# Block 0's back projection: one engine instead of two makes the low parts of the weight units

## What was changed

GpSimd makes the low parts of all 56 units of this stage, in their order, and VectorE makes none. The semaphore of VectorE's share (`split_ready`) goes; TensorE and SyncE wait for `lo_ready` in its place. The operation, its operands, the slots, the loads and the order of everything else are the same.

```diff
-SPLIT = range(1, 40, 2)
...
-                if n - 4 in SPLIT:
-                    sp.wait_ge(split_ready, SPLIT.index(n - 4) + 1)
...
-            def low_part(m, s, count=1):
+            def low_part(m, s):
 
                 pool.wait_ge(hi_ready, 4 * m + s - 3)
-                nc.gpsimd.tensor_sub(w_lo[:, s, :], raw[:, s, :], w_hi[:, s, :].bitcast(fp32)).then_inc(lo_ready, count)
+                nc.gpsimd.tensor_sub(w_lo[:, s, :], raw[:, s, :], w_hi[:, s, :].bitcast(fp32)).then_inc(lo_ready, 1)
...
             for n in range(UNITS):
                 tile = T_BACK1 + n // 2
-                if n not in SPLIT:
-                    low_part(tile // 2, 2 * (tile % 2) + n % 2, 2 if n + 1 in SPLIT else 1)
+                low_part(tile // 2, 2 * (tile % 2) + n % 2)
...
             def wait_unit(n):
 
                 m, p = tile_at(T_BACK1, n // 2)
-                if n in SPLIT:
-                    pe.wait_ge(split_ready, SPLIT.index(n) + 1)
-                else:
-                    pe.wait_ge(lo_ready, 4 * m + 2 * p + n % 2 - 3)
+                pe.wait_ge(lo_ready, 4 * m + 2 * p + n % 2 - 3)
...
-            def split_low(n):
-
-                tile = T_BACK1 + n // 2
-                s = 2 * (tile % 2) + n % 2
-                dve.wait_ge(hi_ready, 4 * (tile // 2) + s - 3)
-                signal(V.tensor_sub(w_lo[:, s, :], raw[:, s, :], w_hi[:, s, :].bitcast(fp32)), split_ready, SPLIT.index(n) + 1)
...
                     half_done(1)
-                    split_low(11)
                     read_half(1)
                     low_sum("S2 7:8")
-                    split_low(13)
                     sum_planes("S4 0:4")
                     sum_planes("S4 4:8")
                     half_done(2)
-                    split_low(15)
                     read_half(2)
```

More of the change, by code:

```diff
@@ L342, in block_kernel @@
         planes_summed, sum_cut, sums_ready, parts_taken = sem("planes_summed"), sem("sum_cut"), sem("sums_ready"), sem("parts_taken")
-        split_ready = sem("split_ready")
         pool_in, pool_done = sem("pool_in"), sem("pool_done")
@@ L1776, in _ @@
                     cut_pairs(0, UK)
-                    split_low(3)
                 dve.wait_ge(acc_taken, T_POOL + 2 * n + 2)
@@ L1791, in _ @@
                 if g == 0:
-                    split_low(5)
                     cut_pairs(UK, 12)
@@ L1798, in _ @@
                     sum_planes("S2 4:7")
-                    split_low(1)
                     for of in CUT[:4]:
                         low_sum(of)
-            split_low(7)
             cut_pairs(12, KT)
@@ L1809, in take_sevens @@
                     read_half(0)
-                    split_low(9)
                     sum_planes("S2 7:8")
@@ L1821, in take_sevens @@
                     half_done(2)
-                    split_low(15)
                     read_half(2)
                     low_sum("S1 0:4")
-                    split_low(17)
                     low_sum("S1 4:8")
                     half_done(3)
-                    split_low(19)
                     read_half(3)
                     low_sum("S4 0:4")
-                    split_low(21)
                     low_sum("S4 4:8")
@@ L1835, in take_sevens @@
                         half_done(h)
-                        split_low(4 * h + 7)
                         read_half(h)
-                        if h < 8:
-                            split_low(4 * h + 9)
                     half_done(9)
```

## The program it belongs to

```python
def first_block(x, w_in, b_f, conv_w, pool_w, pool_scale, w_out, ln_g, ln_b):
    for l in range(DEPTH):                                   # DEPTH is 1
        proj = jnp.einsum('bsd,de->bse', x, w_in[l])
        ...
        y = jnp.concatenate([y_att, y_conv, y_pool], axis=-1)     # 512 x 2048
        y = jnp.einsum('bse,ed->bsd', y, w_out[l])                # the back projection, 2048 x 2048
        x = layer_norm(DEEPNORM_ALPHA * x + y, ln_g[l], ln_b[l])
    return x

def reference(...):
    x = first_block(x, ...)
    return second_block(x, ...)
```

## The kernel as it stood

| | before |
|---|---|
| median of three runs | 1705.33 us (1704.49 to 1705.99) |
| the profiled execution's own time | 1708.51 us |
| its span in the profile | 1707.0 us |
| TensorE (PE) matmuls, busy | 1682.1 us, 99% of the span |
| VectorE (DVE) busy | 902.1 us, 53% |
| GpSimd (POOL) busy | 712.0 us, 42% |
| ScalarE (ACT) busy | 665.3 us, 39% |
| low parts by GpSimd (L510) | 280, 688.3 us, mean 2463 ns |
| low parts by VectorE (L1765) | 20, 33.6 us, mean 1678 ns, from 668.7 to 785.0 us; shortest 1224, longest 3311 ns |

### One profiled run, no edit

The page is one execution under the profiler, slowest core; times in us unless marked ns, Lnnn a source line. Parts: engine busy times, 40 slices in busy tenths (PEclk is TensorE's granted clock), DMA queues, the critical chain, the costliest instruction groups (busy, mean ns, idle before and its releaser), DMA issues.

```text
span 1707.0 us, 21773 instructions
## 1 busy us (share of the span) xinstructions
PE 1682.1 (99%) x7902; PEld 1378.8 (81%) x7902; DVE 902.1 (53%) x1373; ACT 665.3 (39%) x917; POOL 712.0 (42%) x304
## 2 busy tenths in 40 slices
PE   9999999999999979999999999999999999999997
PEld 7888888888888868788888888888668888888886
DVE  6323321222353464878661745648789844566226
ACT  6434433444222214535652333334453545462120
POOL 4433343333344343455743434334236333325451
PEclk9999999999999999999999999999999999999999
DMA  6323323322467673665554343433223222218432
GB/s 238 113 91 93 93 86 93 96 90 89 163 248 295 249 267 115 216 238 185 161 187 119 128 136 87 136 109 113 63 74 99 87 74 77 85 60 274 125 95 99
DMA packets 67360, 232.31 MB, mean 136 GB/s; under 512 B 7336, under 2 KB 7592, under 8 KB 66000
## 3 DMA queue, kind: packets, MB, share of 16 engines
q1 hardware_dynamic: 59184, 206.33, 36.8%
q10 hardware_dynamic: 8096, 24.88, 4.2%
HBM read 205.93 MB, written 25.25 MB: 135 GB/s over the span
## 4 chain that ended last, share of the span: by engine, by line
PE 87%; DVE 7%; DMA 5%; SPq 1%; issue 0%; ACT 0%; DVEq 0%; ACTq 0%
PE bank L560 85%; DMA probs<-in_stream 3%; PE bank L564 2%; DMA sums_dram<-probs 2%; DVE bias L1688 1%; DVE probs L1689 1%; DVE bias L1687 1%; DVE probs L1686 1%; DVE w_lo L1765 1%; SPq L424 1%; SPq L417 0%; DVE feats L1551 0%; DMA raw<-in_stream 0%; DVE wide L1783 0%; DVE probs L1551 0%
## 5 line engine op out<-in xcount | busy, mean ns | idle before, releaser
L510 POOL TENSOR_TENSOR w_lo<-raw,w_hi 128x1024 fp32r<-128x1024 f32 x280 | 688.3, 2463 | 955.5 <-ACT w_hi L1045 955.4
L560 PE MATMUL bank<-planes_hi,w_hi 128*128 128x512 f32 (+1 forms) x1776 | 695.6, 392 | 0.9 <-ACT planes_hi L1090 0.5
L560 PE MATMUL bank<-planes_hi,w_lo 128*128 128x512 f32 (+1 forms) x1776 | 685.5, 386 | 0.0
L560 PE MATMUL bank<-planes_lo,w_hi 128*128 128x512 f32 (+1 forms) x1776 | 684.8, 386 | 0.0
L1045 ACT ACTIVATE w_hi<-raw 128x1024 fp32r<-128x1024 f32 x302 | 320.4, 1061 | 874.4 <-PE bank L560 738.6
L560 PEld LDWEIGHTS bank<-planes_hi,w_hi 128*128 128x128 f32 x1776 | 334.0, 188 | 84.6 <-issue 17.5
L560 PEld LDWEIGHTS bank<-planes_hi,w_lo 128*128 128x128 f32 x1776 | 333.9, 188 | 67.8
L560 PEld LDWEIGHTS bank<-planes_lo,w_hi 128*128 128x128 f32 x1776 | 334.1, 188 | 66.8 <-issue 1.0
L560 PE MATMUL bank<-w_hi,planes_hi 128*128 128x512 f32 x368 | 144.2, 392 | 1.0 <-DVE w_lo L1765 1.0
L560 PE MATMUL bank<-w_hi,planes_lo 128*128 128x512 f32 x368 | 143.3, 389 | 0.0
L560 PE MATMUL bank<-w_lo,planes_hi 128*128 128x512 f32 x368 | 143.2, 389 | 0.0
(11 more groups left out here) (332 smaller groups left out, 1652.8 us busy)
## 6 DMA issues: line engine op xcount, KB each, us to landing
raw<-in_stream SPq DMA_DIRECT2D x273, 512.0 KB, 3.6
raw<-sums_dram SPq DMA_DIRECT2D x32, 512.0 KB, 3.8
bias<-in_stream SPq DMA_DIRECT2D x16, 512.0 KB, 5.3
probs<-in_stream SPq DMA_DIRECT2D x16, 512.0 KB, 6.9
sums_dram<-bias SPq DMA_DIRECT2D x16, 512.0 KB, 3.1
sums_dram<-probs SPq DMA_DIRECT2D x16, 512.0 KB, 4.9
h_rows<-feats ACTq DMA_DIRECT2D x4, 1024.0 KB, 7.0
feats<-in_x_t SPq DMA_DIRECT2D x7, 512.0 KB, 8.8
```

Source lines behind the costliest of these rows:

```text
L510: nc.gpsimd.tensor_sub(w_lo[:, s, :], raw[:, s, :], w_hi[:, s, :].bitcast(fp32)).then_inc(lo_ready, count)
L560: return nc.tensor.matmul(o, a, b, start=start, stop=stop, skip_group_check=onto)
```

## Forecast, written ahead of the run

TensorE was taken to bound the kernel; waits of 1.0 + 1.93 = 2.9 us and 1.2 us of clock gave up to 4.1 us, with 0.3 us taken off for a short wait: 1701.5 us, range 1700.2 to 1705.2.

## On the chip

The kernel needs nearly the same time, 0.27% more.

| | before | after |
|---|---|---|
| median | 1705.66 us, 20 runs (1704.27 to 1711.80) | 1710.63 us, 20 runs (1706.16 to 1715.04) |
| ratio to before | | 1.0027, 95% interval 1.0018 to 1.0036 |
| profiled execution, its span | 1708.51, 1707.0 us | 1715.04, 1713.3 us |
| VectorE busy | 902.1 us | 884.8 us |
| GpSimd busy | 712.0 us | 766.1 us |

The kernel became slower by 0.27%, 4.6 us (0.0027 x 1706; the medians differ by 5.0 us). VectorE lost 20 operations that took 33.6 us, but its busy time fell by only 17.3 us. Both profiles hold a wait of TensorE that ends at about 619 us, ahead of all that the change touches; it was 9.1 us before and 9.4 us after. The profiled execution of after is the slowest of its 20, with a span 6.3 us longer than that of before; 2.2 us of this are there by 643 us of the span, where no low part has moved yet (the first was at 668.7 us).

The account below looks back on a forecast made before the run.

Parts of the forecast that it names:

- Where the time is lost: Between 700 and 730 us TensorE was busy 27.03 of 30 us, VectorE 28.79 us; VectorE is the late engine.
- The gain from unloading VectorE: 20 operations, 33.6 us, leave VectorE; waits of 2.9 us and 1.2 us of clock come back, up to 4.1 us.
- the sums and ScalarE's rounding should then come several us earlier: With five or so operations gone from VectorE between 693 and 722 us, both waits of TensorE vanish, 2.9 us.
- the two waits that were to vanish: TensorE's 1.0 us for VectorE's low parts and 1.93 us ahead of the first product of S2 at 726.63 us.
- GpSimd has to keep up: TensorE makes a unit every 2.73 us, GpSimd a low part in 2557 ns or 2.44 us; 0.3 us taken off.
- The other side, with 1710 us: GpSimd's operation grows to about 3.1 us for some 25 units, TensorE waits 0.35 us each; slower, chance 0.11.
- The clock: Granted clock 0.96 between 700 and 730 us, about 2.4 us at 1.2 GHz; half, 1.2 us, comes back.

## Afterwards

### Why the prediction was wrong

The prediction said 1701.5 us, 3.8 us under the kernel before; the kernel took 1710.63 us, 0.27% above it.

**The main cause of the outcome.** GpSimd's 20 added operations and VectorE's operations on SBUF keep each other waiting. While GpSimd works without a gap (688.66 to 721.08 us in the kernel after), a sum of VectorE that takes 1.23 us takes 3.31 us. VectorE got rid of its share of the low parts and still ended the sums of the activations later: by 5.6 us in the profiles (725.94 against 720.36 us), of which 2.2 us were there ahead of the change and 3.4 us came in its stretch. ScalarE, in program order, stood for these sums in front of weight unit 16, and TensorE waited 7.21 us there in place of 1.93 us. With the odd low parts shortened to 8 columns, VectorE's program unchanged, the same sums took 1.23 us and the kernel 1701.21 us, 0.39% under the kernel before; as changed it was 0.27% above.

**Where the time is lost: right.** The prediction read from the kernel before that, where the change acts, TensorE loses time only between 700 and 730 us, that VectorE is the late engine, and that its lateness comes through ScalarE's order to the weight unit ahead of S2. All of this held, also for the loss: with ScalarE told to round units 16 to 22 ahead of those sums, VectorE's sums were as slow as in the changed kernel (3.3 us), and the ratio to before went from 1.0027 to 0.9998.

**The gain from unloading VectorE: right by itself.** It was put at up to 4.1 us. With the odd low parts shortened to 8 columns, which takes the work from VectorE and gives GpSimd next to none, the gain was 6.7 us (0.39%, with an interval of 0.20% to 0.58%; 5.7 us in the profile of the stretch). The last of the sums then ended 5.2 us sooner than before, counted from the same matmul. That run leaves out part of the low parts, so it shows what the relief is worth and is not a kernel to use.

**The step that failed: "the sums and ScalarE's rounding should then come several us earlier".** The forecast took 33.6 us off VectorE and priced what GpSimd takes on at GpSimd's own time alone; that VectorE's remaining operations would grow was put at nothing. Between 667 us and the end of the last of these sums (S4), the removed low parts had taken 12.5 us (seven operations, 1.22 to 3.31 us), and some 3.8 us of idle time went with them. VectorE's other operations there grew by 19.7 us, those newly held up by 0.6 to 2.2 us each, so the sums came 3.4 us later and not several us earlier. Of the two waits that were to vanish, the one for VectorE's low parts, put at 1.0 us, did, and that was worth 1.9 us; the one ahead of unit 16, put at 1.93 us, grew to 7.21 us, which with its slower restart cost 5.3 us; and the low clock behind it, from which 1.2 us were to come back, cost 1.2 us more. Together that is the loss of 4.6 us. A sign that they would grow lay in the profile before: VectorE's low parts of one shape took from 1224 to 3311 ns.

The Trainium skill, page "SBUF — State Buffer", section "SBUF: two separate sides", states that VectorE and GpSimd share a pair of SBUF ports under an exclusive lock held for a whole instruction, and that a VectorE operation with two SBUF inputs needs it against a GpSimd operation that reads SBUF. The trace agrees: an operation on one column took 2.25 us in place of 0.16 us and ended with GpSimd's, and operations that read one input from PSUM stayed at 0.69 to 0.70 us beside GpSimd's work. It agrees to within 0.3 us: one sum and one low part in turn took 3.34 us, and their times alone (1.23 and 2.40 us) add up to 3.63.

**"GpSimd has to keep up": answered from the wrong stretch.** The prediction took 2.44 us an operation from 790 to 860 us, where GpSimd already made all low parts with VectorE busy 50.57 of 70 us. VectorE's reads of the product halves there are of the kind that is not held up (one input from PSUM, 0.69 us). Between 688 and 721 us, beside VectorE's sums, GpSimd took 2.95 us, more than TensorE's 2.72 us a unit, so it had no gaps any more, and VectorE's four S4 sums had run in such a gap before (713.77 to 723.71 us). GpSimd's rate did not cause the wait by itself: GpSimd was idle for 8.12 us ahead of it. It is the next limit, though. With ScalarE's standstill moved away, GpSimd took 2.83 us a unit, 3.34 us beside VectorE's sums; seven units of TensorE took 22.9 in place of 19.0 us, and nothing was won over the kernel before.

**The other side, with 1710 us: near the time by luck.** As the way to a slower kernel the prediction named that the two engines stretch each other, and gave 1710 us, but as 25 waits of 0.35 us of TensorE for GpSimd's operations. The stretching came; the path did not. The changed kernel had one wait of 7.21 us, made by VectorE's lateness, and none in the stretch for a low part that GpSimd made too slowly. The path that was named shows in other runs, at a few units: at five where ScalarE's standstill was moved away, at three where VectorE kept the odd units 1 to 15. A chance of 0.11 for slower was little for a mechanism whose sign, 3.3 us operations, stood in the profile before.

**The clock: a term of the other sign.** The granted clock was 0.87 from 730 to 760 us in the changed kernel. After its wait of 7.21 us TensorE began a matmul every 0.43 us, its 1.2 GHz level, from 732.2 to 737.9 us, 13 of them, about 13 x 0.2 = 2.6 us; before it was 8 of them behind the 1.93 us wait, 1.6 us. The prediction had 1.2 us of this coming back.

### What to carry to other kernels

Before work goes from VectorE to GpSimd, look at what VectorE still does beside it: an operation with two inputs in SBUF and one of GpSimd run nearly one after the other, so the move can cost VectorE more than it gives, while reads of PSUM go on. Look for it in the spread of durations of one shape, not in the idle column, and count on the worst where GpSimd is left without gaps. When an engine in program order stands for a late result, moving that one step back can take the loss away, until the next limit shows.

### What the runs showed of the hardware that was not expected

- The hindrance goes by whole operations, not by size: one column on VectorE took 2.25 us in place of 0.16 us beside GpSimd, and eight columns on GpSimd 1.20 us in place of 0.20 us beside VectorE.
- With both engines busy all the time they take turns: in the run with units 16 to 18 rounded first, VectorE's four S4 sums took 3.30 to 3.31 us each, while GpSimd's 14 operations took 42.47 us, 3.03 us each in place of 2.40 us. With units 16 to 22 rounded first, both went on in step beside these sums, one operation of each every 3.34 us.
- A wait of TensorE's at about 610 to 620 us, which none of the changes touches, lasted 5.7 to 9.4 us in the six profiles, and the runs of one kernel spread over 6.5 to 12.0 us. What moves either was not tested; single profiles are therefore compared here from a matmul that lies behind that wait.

◆ ◆ ◆ ◆

## Work required:
A single number is the whole answer: report how many lines in the data above include the word "written".

## Answer box:
2